- TASK TO CARRY OUT: Which lines of the entries below hold the word "drops"? Report each of them.
* * * *
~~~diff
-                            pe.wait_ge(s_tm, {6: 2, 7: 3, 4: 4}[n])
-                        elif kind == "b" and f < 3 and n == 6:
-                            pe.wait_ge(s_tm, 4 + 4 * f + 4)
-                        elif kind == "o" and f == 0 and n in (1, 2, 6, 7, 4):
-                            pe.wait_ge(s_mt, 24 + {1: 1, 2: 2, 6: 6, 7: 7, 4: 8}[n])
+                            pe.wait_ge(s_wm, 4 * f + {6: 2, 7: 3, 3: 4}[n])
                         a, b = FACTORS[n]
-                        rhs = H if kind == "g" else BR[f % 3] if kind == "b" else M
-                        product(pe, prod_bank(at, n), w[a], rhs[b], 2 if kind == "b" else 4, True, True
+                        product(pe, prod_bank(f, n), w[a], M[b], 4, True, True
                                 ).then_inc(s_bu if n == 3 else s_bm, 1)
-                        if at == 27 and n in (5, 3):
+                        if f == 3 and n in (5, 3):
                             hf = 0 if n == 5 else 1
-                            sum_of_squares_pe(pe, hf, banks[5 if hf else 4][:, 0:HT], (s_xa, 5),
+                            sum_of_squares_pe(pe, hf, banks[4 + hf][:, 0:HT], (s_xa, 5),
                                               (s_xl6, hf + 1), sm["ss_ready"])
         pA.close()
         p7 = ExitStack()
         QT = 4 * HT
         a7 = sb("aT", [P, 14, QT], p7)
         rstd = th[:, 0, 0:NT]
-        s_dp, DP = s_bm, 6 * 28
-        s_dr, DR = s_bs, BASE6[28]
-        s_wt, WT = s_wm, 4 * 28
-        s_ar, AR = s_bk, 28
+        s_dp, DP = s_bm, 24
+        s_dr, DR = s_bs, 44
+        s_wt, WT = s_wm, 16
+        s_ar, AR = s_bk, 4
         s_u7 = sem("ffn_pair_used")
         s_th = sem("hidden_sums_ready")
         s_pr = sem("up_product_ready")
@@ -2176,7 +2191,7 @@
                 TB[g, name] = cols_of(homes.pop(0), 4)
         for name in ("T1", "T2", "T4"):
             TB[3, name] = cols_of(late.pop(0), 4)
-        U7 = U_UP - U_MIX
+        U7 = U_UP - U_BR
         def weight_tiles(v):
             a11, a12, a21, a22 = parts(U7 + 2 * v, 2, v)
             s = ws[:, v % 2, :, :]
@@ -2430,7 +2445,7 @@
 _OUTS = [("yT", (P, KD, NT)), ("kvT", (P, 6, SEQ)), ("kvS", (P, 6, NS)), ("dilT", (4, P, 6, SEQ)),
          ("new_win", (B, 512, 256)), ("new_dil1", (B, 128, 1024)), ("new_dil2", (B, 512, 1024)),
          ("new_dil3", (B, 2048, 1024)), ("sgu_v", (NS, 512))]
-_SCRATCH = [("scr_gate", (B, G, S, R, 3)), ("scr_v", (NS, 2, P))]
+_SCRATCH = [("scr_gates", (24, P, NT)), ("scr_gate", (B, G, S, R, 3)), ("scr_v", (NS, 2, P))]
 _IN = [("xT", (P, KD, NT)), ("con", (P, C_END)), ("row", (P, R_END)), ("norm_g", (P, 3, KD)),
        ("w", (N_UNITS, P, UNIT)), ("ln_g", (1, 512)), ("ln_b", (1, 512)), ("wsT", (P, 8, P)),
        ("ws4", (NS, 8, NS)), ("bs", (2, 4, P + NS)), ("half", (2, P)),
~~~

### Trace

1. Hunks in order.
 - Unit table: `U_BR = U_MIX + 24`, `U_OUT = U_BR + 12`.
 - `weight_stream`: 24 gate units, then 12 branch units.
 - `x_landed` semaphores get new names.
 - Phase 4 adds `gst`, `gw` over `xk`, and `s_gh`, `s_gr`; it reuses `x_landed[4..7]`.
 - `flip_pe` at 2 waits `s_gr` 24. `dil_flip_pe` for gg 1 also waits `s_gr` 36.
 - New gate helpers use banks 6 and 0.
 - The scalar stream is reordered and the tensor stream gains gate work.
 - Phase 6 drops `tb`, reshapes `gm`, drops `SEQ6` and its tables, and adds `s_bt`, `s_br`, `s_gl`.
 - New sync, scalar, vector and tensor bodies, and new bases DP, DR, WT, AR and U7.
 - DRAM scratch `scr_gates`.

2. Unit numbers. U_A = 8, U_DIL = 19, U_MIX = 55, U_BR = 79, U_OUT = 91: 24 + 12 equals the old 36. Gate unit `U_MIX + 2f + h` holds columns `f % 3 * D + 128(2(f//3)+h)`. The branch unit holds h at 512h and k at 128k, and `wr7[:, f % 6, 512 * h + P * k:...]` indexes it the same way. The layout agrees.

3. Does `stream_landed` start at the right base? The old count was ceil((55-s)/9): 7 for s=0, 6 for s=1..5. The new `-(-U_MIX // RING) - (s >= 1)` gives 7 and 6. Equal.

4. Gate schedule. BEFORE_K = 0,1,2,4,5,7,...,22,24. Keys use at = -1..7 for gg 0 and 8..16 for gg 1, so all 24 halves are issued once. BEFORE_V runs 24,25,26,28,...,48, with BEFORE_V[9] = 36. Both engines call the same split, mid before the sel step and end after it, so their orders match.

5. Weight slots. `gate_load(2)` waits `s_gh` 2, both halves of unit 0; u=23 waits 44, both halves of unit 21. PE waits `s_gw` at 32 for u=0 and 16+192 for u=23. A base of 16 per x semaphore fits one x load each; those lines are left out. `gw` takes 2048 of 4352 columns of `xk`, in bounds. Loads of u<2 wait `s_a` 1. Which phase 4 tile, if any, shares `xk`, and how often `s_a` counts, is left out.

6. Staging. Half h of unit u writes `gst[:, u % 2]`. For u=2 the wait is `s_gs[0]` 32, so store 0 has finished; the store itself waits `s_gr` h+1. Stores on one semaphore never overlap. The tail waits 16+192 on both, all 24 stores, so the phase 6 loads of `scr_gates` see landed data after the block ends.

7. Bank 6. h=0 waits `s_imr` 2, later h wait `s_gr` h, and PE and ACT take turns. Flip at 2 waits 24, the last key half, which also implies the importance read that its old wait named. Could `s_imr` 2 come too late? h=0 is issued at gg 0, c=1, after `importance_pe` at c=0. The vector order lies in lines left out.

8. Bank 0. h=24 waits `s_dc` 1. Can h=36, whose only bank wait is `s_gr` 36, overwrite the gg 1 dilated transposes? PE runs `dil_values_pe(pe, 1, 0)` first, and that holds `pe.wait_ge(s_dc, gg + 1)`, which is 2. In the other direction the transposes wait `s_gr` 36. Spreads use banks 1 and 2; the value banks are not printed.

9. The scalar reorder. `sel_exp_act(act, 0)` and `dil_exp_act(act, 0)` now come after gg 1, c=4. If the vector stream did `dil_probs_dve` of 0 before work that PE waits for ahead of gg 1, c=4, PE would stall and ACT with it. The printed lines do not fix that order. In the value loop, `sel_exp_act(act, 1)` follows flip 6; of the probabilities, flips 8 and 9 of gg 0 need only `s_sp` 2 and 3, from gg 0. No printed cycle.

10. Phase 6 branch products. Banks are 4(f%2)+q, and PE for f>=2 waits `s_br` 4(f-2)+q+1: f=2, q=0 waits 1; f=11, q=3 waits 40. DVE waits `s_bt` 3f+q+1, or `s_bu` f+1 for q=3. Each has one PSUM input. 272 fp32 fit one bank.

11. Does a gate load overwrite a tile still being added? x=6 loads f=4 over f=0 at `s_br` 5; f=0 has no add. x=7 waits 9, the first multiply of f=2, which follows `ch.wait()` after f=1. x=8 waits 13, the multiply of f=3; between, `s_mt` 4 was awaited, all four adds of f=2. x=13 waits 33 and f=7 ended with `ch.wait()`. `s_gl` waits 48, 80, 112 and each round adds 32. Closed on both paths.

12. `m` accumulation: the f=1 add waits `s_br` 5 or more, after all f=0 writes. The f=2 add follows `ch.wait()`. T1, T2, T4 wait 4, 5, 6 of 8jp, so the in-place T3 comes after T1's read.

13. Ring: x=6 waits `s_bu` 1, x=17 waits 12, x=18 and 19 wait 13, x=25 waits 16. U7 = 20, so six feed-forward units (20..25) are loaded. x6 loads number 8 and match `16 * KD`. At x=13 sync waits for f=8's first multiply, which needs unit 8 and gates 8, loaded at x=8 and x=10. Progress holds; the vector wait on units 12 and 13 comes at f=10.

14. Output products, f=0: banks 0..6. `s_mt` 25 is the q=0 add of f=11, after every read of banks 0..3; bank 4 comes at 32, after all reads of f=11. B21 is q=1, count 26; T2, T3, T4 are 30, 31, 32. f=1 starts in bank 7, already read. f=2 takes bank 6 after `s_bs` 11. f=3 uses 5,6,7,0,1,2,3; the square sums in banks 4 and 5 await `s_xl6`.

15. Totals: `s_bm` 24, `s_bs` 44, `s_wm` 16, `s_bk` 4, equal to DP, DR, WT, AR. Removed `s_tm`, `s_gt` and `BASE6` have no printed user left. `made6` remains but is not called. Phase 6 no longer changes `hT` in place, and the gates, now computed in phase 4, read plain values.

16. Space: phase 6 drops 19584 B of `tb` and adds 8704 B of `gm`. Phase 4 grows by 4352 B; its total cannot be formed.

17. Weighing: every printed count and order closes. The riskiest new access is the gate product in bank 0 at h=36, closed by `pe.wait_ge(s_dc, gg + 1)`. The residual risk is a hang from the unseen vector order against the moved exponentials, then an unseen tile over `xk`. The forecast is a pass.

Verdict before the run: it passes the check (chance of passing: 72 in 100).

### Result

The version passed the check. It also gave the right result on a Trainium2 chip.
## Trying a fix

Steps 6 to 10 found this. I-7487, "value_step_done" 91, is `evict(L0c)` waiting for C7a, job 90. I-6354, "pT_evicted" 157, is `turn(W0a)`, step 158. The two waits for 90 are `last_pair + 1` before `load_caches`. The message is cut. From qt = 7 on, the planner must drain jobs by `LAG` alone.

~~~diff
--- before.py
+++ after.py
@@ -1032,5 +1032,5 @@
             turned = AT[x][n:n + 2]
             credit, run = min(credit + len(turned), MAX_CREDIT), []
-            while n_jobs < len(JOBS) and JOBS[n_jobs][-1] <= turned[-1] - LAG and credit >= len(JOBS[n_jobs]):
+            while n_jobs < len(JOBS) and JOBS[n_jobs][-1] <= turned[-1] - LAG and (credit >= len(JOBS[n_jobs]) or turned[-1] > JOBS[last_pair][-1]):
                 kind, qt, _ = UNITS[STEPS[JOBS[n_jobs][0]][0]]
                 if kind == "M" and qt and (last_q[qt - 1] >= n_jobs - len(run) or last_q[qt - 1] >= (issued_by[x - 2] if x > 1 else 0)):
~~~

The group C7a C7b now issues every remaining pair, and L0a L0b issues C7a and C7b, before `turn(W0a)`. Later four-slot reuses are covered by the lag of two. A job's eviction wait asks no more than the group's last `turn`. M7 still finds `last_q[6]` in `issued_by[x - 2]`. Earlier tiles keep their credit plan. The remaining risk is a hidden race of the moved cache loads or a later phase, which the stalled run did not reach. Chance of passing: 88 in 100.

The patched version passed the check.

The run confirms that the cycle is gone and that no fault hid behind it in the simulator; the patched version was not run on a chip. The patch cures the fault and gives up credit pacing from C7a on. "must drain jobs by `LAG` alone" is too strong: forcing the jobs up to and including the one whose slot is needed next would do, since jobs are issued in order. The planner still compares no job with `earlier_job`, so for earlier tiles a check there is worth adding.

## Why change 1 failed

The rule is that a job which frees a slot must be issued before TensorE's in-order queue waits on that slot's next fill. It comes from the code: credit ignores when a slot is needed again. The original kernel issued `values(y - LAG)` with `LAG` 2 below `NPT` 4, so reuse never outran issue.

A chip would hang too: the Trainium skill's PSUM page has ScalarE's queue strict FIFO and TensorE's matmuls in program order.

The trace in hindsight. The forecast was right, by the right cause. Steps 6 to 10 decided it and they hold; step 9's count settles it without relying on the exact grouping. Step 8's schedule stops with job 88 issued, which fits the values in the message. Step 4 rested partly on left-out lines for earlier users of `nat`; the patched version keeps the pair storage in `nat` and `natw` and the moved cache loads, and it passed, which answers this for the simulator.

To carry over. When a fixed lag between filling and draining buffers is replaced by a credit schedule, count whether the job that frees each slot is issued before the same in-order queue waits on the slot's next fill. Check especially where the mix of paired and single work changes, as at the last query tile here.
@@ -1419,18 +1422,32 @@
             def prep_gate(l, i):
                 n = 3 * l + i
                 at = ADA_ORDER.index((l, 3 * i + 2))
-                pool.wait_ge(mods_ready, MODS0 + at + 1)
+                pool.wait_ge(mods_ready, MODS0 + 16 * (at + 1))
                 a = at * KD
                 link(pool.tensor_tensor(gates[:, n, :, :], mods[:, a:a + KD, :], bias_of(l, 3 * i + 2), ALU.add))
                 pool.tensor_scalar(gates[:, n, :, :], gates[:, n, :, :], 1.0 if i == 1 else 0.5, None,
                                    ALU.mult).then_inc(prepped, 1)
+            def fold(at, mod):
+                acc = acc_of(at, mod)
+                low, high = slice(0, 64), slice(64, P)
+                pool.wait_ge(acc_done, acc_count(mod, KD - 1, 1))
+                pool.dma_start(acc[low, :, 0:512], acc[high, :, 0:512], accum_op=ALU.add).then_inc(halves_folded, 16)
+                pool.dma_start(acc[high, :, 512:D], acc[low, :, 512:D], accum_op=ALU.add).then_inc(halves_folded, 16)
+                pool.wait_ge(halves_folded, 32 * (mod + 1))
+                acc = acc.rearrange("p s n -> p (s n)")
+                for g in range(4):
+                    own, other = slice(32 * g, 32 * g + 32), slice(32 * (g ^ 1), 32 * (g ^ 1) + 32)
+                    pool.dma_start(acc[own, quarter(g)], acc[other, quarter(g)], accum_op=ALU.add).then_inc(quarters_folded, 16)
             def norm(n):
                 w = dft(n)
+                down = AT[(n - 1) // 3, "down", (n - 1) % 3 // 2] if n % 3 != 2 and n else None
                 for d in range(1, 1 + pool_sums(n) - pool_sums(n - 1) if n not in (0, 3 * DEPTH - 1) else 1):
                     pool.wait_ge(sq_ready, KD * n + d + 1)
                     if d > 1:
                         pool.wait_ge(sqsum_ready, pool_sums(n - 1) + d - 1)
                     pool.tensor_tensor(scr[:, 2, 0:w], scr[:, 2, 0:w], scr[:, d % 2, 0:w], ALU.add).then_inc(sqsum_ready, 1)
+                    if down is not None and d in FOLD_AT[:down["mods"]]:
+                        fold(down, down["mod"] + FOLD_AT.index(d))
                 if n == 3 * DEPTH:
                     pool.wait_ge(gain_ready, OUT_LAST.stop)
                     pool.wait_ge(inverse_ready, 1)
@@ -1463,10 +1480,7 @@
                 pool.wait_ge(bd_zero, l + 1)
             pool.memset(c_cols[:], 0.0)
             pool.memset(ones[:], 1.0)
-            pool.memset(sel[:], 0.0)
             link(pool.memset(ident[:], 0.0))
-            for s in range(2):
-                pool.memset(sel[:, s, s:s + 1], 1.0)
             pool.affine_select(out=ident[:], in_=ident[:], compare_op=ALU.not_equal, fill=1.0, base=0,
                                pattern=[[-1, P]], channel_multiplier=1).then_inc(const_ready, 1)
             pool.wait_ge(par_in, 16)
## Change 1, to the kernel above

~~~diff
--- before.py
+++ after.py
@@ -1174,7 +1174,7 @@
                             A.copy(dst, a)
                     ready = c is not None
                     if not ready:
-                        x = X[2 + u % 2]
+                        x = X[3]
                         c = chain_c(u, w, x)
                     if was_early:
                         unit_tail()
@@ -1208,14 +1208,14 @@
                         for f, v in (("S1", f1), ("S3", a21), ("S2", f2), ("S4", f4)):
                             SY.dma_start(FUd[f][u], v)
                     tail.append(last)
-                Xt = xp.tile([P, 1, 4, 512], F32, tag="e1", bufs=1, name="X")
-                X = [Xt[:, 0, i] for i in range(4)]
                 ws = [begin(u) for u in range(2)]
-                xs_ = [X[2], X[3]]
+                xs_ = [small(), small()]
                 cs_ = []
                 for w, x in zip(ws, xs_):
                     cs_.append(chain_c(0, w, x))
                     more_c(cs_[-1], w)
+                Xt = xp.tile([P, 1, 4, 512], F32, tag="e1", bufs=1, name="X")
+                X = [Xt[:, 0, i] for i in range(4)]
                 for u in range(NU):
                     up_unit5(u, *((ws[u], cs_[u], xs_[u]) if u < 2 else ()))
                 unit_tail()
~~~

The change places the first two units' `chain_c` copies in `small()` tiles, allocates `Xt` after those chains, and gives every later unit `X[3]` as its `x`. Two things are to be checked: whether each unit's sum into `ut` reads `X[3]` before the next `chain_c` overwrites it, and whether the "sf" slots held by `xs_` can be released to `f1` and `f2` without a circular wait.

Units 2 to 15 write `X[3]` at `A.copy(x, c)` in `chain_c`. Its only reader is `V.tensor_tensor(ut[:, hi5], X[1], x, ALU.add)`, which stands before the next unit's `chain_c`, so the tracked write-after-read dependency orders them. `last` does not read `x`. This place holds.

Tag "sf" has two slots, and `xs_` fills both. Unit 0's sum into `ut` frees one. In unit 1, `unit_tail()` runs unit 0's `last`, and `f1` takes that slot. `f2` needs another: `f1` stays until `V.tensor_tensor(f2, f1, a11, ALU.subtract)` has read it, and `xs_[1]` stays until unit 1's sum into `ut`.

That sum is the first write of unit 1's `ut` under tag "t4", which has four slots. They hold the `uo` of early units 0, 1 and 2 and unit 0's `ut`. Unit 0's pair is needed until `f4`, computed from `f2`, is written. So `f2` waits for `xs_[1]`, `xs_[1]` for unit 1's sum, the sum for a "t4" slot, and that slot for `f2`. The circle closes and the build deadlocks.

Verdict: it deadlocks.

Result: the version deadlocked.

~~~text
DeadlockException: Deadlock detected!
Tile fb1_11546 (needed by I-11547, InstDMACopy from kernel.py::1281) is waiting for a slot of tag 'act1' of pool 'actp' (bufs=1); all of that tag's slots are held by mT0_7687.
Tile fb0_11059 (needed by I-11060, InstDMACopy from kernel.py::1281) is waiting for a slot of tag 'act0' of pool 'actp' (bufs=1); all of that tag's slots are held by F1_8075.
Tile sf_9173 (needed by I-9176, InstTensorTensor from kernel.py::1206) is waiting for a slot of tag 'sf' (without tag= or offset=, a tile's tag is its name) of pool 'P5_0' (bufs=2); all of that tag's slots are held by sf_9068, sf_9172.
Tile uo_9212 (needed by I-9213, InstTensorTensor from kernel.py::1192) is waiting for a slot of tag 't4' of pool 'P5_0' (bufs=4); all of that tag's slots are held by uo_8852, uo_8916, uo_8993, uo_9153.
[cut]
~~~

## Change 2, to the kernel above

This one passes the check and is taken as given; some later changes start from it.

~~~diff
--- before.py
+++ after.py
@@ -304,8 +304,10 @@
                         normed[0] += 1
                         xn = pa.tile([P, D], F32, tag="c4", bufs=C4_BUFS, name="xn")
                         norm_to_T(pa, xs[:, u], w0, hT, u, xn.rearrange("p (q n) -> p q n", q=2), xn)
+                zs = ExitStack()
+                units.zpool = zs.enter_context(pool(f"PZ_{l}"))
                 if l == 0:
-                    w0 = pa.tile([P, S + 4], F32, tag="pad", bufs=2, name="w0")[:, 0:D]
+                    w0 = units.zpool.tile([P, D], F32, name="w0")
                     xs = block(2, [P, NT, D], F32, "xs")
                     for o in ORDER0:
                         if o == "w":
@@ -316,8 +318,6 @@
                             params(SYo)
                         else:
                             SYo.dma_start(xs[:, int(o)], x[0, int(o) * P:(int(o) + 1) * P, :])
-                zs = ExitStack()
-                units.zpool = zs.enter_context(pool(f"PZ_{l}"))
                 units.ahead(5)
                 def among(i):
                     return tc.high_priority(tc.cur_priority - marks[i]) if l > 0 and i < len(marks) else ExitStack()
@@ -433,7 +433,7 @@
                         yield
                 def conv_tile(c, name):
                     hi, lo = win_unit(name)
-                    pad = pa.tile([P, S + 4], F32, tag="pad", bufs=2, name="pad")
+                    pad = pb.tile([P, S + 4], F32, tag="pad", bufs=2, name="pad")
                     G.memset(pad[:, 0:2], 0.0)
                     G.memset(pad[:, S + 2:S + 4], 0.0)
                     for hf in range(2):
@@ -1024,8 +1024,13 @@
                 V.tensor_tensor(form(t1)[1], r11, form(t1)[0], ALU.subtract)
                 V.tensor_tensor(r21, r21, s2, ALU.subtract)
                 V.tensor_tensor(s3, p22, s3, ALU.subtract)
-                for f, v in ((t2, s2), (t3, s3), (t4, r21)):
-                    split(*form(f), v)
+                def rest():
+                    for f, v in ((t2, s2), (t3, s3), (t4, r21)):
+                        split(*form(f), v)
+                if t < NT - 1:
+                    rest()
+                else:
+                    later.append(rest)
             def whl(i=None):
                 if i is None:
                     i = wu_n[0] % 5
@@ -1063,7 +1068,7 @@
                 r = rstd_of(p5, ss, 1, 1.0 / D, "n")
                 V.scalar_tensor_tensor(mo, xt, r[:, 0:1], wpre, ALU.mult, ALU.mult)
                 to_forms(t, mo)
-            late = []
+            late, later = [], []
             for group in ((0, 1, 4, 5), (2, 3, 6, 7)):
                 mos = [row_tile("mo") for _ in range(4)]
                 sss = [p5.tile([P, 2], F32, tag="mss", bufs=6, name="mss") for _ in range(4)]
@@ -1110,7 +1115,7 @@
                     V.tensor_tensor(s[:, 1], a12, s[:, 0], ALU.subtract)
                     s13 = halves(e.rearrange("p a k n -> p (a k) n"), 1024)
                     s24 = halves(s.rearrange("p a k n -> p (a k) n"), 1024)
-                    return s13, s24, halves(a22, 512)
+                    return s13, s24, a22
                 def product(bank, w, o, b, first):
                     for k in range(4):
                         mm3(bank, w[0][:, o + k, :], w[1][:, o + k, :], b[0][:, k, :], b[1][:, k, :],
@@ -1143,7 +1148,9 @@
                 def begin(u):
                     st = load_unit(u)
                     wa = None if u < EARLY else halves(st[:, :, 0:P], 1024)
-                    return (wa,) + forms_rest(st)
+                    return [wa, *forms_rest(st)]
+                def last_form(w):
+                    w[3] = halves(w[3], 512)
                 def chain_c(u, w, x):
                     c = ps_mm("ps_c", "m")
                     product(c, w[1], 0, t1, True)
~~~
* * * *
- TASK OUTPUT:
 - Phase 6 drops `tb`, reshapes `gm`, drops `SEQ6` and its tables, and adds `s_bt`, `s_br`, `s_gl`.
16. Space: phase 6 drops 19584 B of `tb` and adds 8704 B of `gm`. Phase 4 grows by 4352 B; its total cannot be formed.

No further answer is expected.